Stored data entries
_ _ _ _
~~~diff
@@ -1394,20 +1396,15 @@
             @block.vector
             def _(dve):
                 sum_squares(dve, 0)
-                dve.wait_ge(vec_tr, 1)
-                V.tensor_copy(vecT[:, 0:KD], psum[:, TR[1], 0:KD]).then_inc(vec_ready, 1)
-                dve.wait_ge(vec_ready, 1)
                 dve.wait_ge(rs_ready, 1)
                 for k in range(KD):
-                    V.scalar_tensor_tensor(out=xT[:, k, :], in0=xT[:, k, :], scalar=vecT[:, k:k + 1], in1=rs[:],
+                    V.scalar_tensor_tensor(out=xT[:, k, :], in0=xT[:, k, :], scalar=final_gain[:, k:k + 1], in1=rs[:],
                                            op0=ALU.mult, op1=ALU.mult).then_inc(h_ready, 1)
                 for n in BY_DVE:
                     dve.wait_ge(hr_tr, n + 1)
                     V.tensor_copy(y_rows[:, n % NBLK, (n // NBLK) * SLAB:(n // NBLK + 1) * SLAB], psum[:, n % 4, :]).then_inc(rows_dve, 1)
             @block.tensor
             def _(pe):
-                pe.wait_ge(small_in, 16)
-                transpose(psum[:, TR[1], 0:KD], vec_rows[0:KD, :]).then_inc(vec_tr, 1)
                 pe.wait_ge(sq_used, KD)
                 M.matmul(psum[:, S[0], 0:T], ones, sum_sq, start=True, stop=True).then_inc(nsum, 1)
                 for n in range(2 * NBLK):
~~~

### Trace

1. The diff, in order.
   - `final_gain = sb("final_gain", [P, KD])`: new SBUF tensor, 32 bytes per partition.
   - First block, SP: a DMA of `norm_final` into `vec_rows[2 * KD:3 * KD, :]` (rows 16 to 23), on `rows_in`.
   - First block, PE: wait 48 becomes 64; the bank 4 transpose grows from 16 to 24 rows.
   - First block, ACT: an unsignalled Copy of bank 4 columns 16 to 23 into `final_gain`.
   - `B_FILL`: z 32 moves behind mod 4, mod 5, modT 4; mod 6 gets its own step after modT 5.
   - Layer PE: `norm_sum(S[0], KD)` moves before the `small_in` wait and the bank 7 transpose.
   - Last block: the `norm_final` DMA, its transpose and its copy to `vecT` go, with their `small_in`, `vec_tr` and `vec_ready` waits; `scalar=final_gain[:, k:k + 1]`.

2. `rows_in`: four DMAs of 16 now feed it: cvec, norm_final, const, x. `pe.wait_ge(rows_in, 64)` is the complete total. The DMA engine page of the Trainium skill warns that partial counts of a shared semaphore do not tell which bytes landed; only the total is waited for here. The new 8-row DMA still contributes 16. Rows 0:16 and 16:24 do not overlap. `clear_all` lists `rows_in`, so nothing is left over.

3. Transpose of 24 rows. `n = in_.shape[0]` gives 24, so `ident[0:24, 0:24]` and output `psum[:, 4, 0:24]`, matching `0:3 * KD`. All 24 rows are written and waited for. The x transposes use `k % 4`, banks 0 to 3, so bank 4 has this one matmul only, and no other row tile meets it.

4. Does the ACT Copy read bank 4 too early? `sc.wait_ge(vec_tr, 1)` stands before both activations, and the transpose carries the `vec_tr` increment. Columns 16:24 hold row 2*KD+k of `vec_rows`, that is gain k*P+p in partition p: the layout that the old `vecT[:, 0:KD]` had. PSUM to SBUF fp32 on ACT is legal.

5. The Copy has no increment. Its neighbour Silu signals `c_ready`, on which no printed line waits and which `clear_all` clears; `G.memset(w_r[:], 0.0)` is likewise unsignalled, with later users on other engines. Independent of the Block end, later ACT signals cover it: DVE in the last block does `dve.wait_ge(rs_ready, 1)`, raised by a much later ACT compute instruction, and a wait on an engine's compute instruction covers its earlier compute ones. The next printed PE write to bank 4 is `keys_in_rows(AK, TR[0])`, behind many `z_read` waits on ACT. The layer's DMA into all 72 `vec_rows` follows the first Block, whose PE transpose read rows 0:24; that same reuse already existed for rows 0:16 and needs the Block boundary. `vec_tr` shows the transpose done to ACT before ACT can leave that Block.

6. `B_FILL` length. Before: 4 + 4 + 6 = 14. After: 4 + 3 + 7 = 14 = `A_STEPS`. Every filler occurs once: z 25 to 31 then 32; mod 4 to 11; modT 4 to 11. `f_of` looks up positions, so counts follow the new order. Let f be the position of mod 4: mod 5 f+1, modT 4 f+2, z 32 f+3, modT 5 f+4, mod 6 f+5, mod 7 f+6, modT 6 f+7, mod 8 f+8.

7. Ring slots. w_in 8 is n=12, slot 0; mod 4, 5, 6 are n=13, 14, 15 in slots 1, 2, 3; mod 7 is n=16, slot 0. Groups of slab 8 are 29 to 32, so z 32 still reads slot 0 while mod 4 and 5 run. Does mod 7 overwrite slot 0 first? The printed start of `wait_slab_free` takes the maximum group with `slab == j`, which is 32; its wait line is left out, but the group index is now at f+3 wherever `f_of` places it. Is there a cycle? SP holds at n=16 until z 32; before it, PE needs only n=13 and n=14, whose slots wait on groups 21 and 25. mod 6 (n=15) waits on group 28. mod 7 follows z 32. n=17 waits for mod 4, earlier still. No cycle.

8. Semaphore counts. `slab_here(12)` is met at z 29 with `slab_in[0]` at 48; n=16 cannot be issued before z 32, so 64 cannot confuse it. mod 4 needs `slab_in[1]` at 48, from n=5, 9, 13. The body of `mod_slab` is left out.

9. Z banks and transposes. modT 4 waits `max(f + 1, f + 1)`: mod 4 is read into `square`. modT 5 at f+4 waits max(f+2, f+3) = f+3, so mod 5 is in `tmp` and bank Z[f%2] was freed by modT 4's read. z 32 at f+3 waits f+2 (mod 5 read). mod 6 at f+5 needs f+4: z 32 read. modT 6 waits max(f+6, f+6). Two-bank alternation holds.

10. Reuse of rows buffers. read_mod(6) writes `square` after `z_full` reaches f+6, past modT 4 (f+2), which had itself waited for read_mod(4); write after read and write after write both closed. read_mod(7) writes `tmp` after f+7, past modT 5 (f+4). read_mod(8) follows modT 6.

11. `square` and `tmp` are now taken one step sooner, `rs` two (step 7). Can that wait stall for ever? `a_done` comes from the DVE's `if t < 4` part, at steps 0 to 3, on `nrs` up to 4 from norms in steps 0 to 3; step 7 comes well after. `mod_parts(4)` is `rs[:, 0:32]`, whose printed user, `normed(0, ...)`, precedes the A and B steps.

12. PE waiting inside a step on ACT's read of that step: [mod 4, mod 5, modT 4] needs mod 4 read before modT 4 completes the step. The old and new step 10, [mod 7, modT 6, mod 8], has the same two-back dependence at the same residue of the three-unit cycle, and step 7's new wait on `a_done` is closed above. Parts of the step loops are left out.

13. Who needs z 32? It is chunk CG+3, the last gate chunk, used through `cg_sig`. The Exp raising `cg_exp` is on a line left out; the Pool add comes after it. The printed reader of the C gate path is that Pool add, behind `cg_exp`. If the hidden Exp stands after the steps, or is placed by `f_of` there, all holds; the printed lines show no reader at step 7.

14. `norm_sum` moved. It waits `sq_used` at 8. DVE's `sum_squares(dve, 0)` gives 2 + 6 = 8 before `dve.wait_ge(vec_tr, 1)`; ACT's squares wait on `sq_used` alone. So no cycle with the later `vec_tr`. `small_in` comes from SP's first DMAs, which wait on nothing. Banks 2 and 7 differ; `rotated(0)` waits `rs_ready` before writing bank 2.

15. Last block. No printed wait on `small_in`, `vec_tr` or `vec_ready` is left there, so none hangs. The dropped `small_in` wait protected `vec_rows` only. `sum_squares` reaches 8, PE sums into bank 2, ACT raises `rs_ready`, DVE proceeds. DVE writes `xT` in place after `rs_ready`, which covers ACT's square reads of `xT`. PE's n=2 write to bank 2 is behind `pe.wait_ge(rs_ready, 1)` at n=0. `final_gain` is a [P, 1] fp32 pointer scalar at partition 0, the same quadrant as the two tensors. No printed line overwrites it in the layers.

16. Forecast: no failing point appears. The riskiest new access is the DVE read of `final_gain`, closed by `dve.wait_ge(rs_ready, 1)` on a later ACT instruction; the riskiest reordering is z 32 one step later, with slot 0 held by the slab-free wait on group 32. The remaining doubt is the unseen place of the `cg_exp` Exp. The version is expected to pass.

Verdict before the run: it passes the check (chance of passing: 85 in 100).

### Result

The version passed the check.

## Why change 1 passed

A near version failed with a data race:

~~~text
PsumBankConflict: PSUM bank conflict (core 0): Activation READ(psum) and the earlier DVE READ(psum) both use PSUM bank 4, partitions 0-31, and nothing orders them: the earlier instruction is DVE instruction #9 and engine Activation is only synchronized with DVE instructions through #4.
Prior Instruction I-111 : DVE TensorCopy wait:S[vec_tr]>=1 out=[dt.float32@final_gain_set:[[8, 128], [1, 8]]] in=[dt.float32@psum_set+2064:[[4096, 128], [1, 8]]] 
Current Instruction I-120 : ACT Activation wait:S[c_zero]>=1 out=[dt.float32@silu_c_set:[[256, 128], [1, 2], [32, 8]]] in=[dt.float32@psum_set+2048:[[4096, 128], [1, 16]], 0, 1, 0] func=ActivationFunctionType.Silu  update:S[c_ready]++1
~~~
_ _ _ _
DIRECTIONS FOR THIS TASK
Would you please copy exactly the part of the entries above that begins at the line containing "is left over." and ends at the line containing "4. Does the", both lines included?

RESPONSE TO THE TASK
2. `rows_in`: four DMAs of 16 now feed it: cvec, norm_final, const, x. `pe.wait_ge(rows_in, 64)` is the complete total. The DMA engine page of the Trainium skill warns that partial counts of a shared semaphore do not tell which bytes landed; only the total is waited for here. The new 8-row DMA still contributes 16. Rows 0:16 and 16:24 do not overlap. `clear_all` lists `rows_in`, so nothing is left over.

3. Transpose of 24 rows. `n = in_.shape[0]` gives 24, so `ident[0:24, 0:24]` and output `psum[:, 4, 0:24]`, matching `0:3 * KD`. All 24 rows are written and waited for. The x transposes use `k % 4`, banks 0 to 3, so bank 4 has this one matmul only, and no other row tile meets it.

4. Does the ACT Copy read bank 4 too early? `sc.wait_ge(vec_tr, 1)` stands before both activations, and the transpose carries the `vec_tr` increment. Columns 16:24 hold row 2*KD+k of `vec_rows`, that is gain k*P+p in partition p: the layout that the old `vecT[:, 0:KD]` had. PSUM to SBUF fp32 on ACT is legal.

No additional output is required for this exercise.